* [DATA RECORDS]
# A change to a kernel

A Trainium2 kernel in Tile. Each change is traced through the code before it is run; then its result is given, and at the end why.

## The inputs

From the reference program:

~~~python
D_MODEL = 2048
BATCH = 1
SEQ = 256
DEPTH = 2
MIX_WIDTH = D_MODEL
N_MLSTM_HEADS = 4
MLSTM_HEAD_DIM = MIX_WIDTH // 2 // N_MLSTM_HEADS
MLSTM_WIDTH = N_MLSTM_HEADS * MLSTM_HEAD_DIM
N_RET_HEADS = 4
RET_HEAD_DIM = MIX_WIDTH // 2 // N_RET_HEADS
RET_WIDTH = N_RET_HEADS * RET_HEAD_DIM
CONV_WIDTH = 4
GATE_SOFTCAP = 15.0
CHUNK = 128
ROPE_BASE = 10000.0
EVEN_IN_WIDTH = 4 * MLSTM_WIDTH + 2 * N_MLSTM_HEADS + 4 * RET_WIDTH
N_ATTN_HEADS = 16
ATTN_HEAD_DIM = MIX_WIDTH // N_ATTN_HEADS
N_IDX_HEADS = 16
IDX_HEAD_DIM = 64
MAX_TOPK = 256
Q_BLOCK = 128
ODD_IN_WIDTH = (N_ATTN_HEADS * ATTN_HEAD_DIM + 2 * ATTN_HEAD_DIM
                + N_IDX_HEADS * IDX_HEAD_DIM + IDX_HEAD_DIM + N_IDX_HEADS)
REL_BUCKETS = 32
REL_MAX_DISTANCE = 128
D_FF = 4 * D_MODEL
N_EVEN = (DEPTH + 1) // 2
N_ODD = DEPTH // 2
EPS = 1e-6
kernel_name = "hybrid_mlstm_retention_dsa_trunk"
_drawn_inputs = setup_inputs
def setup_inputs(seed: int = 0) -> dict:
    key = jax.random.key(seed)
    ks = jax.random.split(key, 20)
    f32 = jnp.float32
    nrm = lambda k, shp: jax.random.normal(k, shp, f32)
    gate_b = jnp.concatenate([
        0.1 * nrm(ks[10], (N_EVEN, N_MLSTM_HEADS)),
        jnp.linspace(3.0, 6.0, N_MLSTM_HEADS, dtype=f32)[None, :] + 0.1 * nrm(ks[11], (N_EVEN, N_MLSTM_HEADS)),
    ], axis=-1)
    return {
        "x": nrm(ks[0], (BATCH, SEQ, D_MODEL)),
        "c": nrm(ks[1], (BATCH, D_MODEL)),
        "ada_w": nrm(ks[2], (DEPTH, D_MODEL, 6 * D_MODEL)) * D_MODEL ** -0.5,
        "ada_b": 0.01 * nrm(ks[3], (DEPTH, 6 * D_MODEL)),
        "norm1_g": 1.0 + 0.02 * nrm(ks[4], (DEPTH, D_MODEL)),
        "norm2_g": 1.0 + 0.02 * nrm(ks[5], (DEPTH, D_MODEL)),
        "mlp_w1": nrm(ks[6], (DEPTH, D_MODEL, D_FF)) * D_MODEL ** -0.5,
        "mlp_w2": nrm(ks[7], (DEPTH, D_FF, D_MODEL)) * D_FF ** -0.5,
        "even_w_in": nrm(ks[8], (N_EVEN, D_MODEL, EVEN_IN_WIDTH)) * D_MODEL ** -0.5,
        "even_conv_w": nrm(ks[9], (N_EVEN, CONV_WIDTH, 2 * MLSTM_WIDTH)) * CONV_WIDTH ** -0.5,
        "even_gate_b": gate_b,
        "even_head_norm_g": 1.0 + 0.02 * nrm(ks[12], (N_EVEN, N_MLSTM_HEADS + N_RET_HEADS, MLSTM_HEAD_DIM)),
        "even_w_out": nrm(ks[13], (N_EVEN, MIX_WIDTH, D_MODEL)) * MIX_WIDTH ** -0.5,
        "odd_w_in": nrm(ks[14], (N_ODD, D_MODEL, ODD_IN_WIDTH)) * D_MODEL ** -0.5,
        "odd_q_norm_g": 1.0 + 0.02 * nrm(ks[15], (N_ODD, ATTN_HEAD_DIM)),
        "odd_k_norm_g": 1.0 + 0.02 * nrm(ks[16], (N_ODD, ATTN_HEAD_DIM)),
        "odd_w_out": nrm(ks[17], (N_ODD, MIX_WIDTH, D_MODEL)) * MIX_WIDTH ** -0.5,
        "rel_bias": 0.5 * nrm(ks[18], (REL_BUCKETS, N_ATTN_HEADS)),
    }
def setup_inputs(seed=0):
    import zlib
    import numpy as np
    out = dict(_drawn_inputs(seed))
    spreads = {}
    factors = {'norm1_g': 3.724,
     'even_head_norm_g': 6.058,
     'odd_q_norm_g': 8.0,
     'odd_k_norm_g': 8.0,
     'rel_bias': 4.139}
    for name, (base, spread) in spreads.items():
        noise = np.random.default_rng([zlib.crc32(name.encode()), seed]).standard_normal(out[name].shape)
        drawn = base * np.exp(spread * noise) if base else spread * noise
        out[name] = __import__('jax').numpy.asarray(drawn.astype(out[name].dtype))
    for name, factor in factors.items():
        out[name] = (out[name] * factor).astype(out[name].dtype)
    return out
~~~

* [TASK DESCRIPTION] Which lines in the listing above include the string "BATCH"? Copy each of them.

* [RESPONSE]
BATCH = 1
        "x": nrm(ks[0], (BATCH, SEQ, D_MODEL)),
        "c": nrm(ks[1], (BATCH, D_MODEL)),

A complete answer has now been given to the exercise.